What is expected – Given the listing below, write out exactly the lines starting with the line that has "return w[:, r:r" and going on through the line that has "sp.dma_start(pin[0:n, t, :], src).then_inc(tail_in, 16)", both kept.

Materials provided –
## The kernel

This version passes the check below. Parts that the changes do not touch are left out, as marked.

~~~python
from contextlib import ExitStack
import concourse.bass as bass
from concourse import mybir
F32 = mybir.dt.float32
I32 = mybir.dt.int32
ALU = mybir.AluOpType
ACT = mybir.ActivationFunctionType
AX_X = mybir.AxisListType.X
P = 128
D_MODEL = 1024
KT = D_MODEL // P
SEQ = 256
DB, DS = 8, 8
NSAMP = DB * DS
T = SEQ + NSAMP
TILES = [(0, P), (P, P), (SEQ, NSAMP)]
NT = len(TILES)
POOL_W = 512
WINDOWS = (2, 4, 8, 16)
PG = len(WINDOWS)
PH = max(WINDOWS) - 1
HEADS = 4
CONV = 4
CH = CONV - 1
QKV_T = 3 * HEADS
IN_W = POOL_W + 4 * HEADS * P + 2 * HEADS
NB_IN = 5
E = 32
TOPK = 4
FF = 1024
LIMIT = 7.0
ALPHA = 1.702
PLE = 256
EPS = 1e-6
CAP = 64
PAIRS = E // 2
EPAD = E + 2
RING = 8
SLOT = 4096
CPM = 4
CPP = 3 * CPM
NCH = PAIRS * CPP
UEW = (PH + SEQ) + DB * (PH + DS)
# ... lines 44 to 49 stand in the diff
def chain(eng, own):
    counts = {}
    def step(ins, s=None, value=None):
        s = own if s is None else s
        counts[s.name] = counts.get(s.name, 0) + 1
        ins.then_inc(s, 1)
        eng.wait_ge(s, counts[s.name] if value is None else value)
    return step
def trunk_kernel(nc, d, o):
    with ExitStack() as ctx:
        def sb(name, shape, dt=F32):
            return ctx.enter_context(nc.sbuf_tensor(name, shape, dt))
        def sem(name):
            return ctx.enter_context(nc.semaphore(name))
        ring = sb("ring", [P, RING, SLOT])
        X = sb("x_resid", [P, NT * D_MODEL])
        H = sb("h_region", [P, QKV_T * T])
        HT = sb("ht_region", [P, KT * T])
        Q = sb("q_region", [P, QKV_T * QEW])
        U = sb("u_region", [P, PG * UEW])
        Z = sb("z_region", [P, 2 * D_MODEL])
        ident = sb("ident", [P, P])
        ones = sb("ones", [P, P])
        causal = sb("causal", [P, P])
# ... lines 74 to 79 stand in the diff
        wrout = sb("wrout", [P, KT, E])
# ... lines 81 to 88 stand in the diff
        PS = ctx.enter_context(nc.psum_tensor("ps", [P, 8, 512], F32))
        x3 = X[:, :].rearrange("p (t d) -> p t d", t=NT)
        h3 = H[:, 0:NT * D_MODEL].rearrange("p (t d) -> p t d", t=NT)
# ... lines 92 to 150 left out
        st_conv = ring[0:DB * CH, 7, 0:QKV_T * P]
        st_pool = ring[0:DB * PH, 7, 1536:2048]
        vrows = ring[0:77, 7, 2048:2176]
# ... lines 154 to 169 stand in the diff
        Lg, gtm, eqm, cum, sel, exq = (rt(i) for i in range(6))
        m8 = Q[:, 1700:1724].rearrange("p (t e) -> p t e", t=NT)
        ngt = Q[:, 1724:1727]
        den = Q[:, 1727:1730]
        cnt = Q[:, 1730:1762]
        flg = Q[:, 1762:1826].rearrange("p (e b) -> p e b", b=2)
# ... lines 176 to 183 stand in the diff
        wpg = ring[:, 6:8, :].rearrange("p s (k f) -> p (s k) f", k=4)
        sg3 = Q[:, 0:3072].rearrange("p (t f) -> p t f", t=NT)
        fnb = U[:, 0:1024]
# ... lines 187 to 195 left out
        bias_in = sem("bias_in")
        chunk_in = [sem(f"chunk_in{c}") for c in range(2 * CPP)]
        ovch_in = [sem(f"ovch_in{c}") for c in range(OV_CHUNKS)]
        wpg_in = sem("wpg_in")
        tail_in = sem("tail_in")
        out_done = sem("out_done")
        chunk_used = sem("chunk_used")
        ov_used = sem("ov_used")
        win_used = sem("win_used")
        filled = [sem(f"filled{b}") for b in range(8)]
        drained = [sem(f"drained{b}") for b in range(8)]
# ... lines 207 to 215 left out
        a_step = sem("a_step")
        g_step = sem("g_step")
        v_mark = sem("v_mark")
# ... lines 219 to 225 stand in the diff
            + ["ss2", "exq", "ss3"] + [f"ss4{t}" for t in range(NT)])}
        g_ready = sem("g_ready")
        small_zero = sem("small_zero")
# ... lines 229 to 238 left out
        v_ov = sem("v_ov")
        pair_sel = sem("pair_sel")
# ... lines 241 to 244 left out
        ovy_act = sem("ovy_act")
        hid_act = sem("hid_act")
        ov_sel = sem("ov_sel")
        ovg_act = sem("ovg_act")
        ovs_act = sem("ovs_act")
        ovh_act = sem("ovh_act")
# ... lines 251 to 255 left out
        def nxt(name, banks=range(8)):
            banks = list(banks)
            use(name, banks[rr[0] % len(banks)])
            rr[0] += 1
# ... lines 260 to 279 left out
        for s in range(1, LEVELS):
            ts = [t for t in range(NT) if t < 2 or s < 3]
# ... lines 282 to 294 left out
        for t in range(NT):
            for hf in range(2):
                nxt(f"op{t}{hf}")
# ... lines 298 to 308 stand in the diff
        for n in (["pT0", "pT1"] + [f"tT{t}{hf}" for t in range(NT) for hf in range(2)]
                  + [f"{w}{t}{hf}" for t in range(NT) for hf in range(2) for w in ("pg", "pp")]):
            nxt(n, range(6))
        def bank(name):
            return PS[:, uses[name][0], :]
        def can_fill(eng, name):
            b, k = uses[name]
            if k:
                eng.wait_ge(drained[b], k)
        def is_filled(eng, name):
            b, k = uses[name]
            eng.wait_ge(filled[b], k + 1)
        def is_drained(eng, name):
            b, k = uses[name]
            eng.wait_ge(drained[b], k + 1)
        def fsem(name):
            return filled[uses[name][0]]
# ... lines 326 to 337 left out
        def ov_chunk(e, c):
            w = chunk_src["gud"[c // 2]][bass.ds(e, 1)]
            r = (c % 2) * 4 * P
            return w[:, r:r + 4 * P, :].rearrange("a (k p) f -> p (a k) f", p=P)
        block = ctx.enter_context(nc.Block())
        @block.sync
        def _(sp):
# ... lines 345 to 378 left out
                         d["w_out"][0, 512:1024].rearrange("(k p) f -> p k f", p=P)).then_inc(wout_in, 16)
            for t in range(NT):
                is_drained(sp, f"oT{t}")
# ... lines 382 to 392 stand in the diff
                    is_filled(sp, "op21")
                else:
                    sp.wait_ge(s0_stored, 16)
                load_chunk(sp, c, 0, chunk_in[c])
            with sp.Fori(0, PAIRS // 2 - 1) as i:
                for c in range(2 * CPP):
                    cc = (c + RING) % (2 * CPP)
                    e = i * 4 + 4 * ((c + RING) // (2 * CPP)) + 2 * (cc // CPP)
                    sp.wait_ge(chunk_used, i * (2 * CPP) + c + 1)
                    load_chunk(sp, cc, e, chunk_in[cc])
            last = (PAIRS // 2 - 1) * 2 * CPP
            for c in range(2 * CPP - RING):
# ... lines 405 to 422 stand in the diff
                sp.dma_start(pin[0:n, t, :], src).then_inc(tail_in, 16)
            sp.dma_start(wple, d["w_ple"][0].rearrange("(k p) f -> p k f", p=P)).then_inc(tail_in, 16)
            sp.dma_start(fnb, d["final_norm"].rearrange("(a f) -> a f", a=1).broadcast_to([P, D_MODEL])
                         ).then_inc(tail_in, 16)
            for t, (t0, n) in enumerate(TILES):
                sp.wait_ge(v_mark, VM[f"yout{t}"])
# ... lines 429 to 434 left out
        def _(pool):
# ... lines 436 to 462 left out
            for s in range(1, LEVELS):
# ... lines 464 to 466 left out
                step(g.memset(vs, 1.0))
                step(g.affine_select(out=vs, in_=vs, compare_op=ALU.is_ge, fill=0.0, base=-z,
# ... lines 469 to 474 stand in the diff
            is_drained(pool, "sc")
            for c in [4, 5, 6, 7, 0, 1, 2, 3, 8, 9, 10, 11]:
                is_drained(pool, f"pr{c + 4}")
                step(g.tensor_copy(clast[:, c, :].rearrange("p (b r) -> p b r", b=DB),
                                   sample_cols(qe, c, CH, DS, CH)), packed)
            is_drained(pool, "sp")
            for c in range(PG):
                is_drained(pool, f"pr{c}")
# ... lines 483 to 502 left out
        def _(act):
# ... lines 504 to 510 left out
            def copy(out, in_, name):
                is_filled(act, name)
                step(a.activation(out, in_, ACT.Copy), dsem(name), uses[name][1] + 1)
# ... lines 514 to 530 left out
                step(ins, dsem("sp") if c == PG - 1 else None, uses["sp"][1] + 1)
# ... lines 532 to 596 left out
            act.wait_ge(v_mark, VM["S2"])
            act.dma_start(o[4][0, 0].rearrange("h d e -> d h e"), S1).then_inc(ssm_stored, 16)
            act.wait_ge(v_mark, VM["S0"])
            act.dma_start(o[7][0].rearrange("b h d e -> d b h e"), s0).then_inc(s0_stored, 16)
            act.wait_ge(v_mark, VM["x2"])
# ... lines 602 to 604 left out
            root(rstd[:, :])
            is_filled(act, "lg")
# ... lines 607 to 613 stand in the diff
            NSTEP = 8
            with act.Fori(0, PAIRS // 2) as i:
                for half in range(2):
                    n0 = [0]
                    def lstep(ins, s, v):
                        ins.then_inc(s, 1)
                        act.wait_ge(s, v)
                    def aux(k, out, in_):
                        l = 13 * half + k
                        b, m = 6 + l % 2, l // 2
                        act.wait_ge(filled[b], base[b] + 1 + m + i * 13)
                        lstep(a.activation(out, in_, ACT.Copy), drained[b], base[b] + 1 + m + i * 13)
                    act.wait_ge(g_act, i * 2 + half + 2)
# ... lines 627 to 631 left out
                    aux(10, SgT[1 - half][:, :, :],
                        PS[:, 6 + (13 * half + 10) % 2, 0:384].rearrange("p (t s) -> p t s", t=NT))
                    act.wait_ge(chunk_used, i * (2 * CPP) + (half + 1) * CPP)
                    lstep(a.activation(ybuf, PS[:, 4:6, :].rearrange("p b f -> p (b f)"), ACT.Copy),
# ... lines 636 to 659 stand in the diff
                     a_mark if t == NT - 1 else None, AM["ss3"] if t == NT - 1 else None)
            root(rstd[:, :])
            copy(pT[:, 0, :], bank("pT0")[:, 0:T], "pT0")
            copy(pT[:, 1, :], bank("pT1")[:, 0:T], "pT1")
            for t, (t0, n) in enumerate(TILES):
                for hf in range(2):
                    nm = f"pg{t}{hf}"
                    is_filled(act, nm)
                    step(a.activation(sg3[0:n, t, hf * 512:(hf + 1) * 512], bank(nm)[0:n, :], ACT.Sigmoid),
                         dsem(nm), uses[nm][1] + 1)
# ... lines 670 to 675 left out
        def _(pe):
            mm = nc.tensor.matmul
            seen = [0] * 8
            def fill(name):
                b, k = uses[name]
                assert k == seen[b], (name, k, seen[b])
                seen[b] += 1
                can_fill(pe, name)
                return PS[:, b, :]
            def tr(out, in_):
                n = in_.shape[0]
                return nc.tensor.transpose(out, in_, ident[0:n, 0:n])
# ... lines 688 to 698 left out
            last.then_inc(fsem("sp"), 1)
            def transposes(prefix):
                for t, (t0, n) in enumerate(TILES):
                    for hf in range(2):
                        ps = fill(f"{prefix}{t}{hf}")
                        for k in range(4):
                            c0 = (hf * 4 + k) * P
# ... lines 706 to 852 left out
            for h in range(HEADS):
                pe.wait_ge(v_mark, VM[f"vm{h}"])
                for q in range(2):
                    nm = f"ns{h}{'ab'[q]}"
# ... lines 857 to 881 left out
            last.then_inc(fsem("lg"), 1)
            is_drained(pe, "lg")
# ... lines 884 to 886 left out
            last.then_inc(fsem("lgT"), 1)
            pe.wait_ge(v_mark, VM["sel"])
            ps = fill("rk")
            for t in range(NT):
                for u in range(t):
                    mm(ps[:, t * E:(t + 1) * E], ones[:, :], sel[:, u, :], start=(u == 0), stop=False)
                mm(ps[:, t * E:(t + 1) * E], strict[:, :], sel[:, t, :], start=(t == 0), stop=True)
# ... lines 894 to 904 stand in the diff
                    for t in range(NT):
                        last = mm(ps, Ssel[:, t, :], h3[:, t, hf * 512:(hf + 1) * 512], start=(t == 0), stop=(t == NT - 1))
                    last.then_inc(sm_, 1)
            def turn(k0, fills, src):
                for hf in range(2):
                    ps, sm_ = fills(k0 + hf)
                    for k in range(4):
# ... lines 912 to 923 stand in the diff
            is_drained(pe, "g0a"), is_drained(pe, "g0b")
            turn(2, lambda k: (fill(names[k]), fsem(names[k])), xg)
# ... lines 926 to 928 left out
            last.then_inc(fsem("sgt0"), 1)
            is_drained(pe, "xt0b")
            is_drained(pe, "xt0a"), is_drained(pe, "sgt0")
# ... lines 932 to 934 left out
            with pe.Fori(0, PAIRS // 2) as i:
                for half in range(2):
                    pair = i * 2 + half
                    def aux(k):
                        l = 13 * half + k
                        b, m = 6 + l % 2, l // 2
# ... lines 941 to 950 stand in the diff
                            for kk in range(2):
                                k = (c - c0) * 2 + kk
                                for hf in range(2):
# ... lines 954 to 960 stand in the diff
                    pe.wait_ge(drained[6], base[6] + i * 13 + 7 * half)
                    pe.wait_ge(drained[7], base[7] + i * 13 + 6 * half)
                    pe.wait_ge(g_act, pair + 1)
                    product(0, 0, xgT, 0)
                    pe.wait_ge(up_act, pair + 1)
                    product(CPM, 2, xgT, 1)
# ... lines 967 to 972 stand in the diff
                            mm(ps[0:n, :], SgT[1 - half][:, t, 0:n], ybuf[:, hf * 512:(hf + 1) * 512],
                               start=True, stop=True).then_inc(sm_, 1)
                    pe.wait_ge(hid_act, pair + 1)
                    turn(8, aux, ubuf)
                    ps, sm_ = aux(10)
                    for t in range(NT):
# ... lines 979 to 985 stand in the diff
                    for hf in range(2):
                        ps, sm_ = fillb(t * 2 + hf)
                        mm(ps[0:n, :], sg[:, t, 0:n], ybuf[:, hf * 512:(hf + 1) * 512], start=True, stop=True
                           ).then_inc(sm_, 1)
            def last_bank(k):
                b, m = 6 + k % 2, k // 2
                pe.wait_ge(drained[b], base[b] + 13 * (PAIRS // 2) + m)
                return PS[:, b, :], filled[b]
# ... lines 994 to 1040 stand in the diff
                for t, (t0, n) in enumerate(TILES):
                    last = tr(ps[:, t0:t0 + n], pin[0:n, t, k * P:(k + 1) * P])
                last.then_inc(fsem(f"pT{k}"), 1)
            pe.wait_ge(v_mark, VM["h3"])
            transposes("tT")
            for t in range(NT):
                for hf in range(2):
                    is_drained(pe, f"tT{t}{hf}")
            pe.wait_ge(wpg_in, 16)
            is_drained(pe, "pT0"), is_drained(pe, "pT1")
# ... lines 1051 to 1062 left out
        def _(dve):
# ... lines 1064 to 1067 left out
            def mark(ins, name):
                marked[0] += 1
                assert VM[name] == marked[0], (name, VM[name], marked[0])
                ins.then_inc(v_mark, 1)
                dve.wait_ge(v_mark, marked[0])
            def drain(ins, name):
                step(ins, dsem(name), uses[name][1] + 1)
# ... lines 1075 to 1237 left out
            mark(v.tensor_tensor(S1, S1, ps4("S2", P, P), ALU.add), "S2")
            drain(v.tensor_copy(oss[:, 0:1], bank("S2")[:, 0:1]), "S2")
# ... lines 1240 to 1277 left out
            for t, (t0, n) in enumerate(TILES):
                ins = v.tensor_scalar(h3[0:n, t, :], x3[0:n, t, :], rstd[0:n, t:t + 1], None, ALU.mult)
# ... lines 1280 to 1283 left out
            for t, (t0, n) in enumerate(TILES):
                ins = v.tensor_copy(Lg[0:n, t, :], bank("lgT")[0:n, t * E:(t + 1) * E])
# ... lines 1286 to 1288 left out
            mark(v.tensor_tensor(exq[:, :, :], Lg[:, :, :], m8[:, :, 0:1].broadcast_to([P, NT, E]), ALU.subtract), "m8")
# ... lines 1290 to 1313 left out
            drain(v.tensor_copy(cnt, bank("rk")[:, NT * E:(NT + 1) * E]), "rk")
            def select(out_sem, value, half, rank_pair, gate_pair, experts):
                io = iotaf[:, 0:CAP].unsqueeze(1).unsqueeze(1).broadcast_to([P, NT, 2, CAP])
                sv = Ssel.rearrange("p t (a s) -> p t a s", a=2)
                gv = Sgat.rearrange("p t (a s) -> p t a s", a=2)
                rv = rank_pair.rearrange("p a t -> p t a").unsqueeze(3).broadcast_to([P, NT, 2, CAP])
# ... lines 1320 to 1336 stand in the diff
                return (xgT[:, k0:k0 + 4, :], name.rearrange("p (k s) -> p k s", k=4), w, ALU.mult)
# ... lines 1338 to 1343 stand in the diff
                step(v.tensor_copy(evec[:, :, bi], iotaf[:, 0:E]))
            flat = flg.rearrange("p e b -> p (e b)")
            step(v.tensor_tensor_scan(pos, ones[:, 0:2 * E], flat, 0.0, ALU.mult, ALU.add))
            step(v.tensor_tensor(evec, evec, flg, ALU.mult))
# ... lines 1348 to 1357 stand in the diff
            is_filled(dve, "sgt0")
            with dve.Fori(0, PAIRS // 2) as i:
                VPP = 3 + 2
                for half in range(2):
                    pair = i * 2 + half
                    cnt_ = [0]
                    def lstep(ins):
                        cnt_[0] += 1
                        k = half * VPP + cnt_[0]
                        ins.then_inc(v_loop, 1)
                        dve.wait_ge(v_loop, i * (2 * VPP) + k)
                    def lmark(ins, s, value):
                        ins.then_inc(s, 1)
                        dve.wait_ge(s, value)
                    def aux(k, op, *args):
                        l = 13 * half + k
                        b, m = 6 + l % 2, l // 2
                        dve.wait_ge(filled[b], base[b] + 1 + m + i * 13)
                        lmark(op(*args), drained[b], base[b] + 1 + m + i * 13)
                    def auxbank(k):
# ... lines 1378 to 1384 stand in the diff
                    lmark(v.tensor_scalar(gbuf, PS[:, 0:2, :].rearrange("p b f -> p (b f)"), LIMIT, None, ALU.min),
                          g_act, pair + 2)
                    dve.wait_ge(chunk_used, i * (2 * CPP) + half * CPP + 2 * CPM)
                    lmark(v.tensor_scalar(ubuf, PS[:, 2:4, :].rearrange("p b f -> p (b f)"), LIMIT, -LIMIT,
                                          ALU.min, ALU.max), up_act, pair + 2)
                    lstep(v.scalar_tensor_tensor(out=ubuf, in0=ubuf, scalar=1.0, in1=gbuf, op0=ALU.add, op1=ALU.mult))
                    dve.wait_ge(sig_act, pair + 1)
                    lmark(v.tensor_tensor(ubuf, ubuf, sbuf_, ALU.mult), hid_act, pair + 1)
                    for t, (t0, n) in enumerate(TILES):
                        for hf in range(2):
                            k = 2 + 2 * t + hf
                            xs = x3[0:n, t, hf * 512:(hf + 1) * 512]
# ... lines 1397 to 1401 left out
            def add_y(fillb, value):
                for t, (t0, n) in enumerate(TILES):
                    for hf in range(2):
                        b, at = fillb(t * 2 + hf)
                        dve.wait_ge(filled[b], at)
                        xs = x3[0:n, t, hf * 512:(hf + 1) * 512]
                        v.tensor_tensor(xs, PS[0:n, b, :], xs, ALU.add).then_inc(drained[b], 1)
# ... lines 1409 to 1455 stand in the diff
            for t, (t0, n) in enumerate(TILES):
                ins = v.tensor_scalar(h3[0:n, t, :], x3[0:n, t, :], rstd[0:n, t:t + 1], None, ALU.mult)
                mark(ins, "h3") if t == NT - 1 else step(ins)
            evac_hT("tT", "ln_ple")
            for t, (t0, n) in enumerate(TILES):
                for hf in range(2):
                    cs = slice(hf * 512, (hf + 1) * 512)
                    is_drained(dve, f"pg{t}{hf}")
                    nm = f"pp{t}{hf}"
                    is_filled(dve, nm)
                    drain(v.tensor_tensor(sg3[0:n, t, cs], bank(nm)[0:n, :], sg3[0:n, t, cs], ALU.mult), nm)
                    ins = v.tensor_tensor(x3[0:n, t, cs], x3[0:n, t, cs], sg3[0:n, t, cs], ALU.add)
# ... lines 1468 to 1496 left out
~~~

Solution to this exercise –
            return w[:, r:r + 4 * P, :].rearrange("a (k p) f -> p (a k) f", p=P)
        block = ctx.enter_context(nc.Block())
        @block.sync
        def _(sp):
# ... lines 345 to 378 left out
                         d["w_out"][0, 512:1024].rearrange("(k p) f -> p k f", p=P)).then_inc(wout_in, 16)
            for t in range(NT):
                is_drained(sp, f"oT{t}")
# ... lines 382 to 392 stand in the diff
                    is_filled(sp, "op21")
                else:
                    sp.wait_ge(s0_stored, 16)
                load_chunk(sp, c, 0, chunk_in[c])
            with sp.Fori(0, PAIRS // 2 - 1) as i:
                for c in range(2 * CPP):
                    cc = (c + RING) % (2 * CPP)
                    e = i * 4 + 4 * ((c + RING) // (2 * CPP)) + 2 * (cc // CPP)
                    sp.wait_ge(chunk_used, i * (2 * CPP) + c + 1)
                    load_chunk(sp, cc, e, chunk_in[cc])
            last = (PAIRS // 2 - 1) * 2 * CPP
            for c in range(2 * CPP - RING):
# ... lines 405 to 422 stand in the diff
                sp.dma_start(pin[0:n, t, :], src).then_inc(tail_in, 16)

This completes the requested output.